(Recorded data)
══════════════════════════════
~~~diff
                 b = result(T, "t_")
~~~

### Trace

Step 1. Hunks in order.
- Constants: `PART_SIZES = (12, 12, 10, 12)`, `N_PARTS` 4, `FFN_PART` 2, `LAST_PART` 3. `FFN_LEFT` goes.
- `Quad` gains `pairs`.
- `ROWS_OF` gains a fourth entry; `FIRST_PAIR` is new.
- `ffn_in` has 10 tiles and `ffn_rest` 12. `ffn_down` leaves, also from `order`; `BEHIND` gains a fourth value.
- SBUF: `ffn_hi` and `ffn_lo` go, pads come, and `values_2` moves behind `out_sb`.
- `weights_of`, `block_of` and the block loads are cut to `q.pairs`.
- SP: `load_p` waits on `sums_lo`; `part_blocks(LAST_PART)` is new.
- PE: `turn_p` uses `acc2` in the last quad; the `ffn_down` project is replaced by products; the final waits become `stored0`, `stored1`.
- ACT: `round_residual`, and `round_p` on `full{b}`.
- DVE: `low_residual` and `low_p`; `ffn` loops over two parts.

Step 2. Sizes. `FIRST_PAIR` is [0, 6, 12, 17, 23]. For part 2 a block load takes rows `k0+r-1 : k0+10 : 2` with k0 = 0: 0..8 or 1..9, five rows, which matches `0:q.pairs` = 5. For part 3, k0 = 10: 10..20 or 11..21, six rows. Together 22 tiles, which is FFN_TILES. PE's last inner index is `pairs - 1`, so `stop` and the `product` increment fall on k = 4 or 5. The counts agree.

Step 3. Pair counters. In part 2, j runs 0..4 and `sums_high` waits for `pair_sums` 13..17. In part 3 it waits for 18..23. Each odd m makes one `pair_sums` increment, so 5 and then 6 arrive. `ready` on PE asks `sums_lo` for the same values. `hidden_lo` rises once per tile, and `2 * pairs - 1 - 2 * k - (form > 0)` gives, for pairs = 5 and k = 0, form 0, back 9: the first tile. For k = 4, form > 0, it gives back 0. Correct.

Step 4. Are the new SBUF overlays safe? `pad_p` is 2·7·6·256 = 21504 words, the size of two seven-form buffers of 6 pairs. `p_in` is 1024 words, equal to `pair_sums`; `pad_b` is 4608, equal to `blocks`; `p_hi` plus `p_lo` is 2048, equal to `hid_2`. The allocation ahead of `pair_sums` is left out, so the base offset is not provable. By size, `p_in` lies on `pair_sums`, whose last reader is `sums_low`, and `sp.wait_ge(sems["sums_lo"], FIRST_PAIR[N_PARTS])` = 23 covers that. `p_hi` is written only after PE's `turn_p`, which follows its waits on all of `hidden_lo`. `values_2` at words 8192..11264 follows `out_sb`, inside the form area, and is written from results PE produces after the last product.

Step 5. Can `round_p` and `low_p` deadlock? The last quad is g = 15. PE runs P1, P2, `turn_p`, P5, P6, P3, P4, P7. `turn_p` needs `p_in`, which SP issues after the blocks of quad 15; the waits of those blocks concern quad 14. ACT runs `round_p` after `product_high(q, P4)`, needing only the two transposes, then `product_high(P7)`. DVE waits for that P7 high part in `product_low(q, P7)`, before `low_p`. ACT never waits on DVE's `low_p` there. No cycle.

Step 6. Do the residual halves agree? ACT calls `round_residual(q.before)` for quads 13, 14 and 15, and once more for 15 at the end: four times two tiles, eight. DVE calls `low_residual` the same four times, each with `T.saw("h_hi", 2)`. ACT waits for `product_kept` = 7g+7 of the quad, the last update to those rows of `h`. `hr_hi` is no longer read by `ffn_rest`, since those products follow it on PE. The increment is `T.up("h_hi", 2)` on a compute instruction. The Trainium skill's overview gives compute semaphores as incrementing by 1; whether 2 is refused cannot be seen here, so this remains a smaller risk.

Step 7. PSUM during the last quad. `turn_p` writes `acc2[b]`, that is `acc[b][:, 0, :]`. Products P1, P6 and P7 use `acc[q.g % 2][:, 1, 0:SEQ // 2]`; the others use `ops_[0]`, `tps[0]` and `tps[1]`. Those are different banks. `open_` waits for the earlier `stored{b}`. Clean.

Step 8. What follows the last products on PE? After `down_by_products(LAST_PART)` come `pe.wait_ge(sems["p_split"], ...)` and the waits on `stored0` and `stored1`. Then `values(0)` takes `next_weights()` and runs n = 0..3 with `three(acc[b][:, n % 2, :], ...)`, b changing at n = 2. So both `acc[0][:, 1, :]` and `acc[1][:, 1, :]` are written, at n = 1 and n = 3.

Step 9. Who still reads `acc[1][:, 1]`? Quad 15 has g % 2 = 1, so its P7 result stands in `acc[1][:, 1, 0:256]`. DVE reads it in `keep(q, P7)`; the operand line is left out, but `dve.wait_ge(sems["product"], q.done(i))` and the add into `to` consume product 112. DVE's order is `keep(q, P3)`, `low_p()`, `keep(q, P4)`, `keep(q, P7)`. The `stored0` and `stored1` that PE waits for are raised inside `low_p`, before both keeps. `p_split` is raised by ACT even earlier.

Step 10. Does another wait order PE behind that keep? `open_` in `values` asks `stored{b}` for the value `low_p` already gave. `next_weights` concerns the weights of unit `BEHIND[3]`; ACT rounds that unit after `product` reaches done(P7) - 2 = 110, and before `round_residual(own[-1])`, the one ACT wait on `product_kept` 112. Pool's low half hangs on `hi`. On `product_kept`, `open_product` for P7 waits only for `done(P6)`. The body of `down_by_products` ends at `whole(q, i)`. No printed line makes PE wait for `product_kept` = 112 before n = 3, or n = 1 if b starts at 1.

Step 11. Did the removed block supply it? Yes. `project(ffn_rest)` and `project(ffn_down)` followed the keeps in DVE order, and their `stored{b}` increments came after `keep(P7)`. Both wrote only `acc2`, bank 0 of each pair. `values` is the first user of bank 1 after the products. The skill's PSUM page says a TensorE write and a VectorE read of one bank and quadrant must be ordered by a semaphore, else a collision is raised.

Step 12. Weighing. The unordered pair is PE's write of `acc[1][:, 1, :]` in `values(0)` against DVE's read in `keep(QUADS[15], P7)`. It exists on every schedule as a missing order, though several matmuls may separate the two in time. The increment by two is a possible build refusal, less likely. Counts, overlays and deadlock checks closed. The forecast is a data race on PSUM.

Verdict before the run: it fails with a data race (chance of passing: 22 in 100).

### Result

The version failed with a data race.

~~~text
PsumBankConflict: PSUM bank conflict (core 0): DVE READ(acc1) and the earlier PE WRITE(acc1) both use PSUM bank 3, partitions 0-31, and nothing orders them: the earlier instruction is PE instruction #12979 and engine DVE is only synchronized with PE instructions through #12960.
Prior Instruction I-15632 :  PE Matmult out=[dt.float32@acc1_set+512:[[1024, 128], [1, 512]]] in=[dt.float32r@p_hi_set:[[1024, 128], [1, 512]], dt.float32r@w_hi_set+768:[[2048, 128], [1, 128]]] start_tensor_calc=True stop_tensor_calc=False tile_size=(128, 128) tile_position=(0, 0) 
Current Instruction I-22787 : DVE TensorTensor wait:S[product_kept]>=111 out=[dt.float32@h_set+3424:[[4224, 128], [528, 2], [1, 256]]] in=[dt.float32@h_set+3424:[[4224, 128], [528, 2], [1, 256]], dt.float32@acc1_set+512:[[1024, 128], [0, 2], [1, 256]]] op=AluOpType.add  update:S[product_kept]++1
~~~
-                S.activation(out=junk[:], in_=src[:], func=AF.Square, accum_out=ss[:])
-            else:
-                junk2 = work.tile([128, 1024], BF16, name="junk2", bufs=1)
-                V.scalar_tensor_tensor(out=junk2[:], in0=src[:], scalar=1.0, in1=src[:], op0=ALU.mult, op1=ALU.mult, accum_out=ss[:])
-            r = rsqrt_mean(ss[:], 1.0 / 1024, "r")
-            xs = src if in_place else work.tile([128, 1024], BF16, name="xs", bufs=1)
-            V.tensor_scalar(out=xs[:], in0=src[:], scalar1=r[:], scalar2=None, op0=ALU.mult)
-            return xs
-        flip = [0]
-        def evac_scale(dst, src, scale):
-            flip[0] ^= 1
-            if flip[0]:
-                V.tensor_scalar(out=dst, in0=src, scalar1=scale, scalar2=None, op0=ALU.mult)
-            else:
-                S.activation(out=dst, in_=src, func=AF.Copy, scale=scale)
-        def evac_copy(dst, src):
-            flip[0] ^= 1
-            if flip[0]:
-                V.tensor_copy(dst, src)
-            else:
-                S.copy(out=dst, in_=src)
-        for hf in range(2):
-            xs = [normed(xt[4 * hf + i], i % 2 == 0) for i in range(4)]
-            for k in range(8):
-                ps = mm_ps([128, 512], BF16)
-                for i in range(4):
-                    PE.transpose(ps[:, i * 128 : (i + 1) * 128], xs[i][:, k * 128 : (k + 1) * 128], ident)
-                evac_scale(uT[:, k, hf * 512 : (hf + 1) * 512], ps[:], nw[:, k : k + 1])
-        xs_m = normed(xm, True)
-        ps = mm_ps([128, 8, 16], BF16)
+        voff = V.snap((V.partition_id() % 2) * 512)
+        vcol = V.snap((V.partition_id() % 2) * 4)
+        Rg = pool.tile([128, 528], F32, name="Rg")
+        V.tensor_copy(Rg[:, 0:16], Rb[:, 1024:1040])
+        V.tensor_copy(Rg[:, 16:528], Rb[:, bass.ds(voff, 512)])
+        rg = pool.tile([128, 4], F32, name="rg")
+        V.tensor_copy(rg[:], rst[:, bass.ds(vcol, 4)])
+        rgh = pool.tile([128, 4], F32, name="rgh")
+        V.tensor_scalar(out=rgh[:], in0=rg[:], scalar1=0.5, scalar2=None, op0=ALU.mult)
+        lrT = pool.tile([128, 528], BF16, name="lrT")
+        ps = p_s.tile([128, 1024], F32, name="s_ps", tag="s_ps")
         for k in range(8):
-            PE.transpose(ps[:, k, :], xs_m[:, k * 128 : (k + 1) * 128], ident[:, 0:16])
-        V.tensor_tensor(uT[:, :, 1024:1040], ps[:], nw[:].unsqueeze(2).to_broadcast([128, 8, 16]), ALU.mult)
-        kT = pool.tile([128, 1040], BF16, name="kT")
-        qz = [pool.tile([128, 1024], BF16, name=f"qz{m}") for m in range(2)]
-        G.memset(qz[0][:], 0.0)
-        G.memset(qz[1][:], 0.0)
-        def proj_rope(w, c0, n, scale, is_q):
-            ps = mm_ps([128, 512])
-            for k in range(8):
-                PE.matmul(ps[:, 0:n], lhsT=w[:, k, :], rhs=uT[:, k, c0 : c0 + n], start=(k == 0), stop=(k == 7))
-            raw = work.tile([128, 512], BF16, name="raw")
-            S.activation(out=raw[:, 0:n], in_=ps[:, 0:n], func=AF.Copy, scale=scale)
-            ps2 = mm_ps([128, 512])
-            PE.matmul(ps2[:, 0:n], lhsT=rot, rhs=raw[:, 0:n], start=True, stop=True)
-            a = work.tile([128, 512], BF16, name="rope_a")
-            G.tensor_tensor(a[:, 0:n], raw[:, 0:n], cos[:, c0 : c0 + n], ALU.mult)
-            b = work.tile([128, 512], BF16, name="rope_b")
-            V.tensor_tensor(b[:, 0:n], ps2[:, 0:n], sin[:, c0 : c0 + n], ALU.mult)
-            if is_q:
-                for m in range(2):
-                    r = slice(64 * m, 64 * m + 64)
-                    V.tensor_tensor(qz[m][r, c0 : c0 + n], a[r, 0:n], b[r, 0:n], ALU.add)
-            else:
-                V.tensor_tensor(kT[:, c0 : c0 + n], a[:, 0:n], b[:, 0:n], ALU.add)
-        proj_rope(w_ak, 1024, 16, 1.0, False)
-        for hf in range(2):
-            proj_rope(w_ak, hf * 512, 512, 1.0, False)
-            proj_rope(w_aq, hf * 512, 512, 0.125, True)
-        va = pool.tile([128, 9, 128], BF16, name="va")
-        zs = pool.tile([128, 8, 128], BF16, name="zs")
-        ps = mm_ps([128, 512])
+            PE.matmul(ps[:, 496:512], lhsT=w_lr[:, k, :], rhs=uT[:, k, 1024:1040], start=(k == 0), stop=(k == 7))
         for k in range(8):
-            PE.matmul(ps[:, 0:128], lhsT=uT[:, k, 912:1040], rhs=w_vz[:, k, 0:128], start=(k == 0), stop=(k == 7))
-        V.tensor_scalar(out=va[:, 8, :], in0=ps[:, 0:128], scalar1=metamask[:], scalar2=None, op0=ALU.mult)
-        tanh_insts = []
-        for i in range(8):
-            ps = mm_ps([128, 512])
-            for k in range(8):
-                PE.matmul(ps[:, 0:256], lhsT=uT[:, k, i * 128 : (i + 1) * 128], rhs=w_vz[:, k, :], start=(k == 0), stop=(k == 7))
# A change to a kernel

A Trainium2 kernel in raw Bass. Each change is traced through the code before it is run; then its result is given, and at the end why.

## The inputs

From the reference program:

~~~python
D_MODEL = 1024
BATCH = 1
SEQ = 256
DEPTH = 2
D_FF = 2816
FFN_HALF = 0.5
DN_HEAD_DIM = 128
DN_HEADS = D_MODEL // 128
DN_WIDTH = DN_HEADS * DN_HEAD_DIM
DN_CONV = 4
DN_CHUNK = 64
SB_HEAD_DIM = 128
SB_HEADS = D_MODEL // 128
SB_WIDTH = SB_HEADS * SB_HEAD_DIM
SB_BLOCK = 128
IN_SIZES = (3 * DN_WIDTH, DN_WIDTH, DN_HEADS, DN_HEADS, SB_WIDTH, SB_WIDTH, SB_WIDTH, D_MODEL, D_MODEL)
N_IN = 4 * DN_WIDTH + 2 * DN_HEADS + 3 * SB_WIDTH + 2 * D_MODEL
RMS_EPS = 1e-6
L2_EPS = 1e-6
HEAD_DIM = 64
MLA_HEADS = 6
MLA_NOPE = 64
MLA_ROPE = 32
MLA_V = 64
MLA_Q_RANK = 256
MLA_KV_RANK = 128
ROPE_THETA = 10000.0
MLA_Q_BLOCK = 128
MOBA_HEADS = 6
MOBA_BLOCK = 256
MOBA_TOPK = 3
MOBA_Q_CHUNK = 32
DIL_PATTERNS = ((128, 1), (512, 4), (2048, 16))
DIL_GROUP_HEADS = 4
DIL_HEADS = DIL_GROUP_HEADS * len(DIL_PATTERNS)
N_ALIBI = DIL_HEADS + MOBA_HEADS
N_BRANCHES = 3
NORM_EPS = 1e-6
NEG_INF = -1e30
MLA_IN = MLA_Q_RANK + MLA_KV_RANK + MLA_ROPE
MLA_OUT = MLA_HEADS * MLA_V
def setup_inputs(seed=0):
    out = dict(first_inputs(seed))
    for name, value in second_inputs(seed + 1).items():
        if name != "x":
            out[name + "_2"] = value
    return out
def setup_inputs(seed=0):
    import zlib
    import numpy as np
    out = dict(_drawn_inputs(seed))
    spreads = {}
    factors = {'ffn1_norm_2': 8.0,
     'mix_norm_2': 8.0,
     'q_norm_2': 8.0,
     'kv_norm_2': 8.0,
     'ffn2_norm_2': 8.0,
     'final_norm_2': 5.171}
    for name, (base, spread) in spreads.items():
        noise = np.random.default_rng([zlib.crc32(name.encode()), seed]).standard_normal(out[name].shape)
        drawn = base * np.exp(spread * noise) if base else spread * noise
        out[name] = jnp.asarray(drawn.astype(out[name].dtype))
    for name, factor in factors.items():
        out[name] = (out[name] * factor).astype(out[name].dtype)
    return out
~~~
══════════════════════════════
# [Task directions]
Please transcribe the data above without changes, from its first line to its "pads come, and" line, and leave out anything past that.

# [Answer box]
~~~diff
                 b = result(T, "t_")
~~~

### Trace

Step 1. Hunks in order.
- Constants: `PART_SIZES = (12, 12, 10, 12)`, `N_PARTS` 4, `FFN_PART` 2, `LAST_PART` 3. `FFN_LEFT` goes.
- `Quad` gains `pairs`.
- `ROWS_OF` gains a fourth entry; `FIRST_PAIR` is new.
- `ffn_in` has 10 tiles and `ffn_rest` 12. `ffn_down` leaves, also from `order`; `BEHIND` gains a fourth value.
- SBUF: `ffn_hi` and `ffn_lo` go, pads come, and `values_2` moves behind `out_sb`.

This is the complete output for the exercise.